**Task description**
Among the entries below, only the lines starting at the one with "us, ratio 0.9973." and ending at the one with "us, not 0.23).", both included, are to be printed exactly.

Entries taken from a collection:

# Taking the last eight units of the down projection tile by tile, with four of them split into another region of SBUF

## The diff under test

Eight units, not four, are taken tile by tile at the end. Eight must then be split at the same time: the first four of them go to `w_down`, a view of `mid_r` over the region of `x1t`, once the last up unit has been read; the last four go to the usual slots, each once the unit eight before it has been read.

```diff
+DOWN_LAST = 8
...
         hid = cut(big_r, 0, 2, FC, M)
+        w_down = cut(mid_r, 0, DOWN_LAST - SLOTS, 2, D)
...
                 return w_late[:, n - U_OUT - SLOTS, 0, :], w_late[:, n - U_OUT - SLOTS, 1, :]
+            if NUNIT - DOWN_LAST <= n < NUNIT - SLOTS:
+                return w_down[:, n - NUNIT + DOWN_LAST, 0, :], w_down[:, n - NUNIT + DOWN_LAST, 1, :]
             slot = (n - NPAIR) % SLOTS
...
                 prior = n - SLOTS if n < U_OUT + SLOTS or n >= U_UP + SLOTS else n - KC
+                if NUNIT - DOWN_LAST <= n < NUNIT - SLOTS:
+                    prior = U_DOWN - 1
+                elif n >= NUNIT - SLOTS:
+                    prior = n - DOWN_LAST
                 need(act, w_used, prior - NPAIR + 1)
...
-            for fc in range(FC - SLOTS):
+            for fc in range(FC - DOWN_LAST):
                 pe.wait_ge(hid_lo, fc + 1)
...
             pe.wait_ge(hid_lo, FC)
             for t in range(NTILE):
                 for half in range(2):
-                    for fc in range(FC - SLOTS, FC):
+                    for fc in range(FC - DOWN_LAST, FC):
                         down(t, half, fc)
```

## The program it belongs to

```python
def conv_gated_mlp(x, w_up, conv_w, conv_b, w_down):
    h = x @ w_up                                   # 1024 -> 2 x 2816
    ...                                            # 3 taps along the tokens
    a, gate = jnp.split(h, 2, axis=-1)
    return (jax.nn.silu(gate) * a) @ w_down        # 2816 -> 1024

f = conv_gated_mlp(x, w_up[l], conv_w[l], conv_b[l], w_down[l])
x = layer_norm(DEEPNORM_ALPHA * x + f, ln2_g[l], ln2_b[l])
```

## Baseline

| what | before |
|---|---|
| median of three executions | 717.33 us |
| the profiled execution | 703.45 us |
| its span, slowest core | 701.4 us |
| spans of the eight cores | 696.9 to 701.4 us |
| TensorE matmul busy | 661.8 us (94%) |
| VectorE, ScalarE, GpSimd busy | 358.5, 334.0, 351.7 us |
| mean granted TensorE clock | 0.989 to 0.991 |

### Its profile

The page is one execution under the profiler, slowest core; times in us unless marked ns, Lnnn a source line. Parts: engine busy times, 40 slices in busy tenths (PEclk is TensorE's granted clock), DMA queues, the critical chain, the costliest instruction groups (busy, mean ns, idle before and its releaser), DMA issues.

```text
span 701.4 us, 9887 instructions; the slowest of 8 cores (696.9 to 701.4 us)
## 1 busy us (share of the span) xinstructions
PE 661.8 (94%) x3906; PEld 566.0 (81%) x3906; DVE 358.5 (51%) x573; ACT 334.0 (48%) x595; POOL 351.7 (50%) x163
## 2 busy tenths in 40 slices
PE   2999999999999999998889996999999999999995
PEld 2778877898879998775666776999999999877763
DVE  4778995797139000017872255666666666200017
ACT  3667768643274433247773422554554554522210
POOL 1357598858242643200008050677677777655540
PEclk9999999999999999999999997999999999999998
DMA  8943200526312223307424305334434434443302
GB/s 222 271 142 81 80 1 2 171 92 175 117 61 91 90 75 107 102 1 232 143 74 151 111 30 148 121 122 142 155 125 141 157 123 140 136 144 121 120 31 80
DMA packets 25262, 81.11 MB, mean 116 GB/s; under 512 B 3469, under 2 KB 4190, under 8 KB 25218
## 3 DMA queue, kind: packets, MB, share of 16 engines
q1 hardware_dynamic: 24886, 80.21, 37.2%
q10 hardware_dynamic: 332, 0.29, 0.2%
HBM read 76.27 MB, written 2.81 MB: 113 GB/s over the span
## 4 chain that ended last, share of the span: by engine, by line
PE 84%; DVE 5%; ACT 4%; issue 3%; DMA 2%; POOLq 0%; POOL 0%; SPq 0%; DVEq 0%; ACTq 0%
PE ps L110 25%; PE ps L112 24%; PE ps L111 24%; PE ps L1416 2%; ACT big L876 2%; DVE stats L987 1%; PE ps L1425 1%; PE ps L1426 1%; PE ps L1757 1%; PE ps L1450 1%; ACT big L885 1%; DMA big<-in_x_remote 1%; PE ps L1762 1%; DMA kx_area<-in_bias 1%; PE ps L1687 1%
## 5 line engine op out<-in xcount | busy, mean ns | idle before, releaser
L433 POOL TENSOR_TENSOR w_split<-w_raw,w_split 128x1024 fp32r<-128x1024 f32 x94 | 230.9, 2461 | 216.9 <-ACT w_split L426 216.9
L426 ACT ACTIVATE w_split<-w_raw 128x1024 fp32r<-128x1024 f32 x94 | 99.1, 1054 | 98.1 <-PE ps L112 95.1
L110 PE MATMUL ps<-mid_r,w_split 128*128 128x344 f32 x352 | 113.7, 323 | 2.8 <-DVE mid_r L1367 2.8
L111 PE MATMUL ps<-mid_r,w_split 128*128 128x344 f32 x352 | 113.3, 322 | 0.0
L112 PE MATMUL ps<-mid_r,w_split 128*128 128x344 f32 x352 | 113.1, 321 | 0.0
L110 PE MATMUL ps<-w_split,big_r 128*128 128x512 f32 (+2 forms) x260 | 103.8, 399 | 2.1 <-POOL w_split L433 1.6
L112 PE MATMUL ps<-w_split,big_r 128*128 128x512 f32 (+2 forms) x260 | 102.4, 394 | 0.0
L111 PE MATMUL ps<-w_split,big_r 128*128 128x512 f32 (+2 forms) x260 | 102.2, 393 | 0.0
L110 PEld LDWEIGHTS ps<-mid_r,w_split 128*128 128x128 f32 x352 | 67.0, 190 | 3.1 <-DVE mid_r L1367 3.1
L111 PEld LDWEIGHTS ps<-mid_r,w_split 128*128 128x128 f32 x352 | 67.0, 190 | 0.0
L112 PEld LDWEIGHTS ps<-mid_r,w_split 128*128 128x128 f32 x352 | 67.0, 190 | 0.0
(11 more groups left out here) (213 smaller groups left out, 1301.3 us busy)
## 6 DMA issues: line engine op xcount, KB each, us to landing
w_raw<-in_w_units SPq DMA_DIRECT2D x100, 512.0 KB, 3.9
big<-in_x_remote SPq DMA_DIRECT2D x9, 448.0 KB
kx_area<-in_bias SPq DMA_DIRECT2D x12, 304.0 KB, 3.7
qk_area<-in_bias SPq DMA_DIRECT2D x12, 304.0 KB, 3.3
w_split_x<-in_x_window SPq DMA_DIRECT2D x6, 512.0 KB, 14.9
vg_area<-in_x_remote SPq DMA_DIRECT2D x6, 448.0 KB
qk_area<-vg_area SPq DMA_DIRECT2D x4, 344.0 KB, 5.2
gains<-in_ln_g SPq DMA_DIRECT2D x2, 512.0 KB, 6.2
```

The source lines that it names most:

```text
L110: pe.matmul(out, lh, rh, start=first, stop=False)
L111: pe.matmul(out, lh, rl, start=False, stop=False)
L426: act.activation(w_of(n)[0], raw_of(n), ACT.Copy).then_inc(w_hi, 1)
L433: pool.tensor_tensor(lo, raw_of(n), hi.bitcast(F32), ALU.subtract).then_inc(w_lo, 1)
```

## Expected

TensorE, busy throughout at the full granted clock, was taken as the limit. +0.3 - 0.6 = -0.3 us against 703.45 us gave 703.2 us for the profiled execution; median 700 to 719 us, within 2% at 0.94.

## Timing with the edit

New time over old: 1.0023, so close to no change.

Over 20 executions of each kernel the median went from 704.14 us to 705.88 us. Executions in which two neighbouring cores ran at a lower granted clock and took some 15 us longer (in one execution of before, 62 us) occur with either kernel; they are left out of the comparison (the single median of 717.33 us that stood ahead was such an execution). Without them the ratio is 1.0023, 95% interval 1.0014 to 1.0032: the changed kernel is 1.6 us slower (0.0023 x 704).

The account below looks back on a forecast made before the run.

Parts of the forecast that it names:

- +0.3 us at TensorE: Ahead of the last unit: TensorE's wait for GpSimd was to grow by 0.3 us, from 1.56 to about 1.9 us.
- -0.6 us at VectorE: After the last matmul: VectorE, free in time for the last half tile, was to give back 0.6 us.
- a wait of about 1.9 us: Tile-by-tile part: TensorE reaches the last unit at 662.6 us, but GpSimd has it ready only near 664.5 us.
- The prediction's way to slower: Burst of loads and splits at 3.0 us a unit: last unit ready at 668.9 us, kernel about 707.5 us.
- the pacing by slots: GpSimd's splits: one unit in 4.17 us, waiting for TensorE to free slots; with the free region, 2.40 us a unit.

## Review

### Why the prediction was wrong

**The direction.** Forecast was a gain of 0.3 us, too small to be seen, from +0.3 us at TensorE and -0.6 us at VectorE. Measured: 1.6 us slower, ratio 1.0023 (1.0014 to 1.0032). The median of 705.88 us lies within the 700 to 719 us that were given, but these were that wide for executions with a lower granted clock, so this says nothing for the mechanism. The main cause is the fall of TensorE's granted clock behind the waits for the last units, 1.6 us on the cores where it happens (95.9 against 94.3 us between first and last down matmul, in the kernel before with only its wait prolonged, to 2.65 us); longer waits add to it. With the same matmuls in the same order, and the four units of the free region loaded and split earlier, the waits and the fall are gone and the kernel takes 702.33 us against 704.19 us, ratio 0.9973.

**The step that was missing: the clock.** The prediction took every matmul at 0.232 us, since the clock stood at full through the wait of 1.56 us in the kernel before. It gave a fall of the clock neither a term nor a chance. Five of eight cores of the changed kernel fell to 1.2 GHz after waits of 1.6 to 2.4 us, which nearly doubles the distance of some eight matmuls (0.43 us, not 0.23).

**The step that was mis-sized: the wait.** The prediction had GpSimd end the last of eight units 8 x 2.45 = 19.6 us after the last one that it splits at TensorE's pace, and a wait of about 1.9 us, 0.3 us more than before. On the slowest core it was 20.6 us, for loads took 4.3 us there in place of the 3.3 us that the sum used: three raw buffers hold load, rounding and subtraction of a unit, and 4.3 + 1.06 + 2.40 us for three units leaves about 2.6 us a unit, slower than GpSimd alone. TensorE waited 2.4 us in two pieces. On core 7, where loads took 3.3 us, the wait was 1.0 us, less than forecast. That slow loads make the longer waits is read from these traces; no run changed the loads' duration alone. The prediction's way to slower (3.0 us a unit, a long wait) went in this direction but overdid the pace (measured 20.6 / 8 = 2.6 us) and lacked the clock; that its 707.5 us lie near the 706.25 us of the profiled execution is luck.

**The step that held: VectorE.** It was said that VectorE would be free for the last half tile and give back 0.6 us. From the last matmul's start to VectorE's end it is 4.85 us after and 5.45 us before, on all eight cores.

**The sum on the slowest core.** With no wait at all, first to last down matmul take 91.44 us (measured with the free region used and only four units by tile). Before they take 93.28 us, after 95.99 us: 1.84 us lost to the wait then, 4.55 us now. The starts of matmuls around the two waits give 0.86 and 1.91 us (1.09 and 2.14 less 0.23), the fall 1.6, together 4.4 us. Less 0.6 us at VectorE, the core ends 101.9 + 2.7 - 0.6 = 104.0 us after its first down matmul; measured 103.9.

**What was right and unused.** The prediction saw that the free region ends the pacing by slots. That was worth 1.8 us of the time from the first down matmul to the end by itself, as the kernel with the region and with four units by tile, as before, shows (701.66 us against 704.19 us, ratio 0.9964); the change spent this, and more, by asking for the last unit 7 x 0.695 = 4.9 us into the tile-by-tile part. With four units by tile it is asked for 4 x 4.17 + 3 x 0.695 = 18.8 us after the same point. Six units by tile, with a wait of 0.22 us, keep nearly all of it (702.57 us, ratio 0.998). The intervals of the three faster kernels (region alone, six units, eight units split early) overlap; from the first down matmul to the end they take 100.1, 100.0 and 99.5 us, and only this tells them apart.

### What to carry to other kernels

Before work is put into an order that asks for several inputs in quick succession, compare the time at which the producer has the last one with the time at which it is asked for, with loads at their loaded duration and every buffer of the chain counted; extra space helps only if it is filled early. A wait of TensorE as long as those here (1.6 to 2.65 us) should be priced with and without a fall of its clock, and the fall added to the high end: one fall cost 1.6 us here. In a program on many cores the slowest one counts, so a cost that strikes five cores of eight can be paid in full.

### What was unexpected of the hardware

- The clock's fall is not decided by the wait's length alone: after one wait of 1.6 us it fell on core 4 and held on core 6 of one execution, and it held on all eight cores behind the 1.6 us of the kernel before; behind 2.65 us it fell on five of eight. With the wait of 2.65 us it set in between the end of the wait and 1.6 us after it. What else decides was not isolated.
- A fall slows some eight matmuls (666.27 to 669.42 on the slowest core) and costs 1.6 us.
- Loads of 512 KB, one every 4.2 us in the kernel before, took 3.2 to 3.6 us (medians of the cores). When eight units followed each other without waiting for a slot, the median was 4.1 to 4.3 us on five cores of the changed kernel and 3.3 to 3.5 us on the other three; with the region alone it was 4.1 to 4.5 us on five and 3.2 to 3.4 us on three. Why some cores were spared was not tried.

--

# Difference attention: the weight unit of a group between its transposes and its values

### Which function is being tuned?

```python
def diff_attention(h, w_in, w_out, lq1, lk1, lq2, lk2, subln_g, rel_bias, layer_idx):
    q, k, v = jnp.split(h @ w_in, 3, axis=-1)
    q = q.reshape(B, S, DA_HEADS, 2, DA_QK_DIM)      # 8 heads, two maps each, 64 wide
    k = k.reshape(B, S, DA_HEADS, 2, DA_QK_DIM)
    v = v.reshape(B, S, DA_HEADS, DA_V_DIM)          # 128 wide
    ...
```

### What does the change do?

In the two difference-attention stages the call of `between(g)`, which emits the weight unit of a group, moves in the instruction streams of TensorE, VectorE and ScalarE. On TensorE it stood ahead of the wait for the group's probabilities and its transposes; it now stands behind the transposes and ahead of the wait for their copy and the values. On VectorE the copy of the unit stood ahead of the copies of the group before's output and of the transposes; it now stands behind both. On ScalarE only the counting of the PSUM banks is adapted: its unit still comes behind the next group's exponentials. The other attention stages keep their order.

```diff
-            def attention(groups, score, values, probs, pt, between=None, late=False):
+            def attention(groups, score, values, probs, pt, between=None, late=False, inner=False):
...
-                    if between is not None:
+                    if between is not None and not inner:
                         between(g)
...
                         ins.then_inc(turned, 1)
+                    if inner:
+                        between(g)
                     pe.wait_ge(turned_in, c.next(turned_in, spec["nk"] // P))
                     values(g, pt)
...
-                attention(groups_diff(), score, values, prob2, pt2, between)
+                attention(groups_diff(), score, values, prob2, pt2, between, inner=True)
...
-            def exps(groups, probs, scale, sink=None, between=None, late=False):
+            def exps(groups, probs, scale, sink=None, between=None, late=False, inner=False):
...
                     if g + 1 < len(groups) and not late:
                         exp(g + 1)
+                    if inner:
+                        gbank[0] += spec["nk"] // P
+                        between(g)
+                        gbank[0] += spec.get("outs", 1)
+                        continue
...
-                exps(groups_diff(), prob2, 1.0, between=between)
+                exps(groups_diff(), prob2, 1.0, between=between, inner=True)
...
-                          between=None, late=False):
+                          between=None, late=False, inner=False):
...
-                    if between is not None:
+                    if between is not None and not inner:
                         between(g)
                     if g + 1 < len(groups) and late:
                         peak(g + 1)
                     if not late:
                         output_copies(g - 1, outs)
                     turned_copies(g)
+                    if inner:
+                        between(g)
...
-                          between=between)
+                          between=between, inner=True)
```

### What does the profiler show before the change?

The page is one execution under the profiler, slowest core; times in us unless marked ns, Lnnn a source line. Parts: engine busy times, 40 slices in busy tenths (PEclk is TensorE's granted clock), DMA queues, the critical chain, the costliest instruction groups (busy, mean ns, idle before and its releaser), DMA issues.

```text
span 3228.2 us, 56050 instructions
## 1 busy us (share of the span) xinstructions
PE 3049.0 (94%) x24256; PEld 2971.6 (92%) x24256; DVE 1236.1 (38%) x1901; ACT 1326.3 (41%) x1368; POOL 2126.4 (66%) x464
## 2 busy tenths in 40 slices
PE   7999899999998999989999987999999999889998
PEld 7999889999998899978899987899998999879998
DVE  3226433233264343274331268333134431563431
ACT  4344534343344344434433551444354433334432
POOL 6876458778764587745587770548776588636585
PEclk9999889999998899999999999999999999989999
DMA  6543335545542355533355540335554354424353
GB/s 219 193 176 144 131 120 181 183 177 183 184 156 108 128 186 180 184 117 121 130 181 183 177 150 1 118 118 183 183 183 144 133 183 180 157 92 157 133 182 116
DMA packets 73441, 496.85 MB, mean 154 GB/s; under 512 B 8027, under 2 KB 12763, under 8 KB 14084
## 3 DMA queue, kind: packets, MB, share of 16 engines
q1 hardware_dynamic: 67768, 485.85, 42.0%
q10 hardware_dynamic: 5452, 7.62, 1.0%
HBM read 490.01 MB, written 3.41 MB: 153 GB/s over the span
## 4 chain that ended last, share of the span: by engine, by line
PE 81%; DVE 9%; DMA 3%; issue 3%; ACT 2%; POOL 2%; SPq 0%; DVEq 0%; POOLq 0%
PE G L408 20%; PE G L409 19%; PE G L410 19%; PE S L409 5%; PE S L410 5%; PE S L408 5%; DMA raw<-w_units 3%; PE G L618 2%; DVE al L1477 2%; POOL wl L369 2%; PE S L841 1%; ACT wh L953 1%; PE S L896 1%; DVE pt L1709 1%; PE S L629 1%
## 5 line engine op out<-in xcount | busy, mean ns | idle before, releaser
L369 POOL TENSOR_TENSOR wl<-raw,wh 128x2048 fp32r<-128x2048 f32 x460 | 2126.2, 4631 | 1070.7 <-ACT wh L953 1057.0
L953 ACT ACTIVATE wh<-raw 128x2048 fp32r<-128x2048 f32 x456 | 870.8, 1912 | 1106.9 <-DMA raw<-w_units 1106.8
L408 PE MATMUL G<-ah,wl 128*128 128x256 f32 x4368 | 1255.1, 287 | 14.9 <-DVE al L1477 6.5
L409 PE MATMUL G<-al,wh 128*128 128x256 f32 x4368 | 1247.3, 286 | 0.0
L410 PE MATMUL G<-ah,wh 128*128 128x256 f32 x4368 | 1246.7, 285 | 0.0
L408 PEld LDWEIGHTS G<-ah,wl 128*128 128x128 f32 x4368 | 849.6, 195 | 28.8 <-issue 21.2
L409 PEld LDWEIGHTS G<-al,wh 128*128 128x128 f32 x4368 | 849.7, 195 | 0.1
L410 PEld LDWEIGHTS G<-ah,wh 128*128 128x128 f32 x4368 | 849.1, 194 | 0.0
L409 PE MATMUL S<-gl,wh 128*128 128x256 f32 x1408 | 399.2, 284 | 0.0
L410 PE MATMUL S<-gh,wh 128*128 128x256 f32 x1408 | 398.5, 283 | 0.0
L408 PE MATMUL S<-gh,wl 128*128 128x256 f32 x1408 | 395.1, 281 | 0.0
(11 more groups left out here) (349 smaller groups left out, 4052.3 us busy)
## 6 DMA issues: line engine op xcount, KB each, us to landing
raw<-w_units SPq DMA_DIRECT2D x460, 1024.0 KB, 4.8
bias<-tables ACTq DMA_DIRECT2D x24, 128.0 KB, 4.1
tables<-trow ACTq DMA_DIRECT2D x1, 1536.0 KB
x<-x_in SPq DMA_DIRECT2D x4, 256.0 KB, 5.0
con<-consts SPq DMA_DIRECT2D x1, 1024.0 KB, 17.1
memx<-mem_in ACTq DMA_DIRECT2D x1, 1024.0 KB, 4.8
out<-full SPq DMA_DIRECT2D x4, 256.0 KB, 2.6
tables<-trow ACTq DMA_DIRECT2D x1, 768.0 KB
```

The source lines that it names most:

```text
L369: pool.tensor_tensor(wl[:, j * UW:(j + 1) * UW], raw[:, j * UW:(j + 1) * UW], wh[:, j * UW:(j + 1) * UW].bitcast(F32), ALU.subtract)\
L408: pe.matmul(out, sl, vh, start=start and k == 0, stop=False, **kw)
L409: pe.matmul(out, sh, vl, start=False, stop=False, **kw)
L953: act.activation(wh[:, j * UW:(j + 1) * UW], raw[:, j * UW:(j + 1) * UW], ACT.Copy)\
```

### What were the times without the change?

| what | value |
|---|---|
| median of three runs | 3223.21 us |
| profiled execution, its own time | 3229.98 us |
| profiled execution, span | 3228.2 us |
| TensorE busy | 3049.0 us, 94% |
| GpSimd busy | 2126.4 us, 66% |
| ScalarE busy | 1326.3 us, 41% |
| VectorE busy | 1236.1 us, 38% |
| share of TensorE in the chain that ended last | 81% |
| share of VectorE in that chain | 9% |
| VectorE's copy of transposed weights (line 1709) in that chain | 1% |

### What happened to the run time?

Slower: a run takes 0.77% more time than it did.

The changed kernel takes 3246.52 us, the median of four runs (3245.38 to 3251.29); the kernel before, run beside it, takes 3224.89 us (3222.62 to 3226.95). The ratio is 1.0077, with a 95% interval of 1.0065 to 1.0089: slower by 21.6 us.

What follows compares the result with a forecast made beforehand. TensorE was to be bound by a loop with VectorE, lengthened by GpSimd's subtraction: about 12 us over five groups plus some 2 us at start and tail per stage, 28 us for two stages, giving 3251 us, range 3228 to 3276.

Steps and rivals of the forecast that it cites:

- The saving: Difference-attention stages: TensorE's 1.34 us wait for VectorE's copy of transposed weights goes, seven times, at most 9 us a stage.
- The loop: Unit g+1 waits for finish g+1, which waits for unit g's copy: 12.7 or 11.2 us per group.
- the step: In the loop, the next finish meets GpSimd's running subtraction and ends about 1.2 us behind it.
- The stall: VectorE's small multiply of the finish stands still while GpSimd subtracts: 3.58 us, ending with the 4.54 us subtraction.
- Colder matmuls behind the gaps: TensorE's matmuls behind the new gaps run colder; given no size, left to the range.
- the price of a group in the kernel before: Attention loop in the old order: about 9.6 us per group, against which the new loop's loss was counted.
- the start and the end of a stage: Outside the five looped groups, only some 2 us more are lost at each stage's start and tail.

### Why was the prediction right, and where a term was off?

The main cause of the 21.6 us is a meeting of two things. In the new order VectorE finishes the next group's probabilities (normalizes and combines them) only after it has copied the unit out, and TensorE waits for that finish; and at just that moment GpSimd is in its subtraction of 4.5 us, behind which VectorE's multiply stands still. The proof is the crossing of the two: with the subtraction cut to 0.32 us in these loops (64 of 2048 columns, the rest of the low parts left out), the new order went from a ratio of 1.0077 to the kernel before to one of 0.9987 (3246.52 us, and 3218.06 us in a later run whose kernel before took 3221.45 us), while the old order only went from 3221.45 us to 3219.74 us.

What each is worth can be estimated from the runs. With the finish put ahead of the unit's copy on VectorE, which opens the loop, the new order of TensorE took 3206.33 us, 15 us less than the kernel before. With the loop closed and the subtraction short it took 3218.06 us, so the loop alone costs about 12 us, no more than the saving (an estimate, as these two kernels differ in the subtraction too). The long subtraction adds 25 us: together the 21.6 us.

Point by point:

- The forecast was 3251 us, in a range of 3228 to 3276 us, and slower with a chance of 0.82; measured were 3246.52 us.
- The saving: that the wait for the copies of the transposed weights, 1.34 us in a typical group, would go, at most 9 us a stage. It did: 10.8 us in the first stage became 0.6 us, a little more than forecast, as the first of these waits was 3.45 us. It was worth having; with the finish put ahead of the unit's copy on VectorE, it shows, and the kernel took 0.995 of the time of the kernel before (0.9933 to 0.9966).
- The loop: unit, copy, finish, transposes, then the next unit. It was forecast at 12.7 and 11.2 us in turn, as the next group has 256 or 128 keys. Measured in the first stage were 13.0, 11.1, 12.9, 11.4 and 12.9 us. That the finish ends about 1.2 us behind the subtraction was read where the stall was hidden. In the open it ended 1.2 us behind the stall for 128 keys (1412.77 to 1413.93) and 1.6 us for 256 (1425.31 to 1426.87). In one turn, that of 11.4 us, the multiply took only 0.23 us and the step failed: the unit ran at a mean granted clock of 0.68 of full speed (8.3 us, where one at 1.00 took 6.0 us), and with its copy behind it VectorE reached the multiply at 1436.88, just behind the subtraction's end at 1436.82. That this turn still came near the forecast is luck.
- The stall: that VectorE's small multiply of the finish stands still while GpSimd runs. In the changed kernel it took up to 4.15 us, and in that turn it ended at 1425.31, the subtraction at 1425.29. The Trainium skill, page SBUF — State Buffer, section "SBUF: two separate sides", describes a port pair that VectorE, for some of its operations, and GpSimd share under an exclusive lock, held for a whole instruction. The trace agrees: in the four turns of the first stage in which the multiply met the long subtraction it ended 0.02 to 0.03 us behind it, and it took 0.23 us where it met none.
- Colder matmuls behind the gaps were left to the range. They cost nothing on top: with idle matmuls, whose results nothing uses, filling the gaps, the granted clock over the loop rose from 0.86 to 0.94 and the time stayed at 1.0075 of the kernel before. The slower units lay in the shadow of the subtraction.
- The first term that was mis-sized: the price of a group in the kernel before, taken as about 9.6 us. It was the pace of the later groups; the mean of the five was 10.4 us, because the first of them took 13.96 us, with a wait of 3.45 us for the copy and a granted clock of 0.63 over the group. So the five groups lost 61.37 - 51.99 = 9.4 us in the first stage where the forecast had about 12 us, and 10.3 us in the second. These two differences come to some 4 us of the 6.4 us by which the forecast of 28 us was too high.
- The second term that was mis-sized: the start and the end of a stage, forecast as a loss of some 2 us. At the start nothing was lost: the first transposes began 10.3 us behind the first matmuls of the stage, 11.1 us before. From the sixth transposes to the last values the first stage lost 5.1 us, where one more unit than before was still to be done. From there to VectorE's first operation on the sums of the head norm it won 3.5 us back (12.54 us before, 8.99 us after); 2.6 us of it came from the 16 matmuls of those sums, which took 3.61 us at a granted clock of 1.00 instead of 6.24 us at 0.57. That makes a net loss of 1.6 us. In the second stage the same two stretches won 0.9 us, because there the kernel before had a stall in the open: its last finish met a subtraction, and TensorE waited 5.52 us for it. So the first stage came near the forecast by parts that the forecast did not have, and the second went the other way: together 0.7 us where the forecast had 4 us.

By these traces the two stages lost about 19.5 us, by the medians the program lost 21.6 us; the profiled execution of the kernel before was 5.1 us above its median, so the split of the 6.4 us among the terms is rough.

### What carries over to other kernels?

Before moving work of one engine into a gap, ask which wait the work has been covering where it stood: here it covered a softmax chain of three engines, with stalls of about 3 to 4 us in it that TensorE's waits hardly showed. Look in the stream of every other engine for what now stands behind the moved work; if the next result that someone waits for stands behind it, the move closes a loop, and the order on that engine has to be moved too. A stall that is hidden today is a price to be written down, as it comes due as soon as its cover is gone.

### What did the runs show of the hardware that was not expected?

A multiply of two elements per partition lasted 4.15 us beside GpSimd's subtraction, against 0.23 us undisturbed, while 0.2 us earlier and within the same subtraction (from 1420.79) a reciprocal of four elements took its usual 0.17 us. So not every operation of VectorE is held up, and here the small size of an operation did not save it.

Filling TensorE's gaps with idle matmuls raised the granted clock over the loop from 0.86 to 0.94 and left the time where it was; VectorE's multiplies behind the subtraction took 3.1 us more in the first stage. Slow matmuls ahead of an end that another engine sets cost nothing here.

**Result**
**The direction.** Forecast was a gain of 0.3 us, too small to be seen, from +0.3 us at TensorE and -0.6 us at VectorE. Measured: 1.6 us slower, ratio 1.0023 (1.0014 to 1.0032). The median of 705.88 us lies within the 700 to 719 us that were given, but these were that wide for executions with a lower granted clock, so this says nothing for the mechanism. The main cause is the fall of TensorE's granted clock behind the waits for the last units, 1.6 us on the cores where it happens (95.9 against 94.3 us between first and last down matmul, in the kernel before with only its wait prolonged, to 2.65 us); longer waits add to it. With the same matmuls in the same order, and the four units of the free region loaded and split earlier, the waits and the fall are gone and the kernel takes 702.33 us against 704.19 us, ratio 0.9973.

**The step that was missing: the clock.** The prediction took every matmul at 0.232 us, since the clock stood at full through the wait of 1.56 us in the kernel before. It gave a fall of the clock neither a term nor a chance. Five of eight cores of the changed kernel fell to 1.2 GHz after waits of 1.6 to 2.4 us, which nearly doubles the distance of some eight matmuls (0.43 us, not 0.23).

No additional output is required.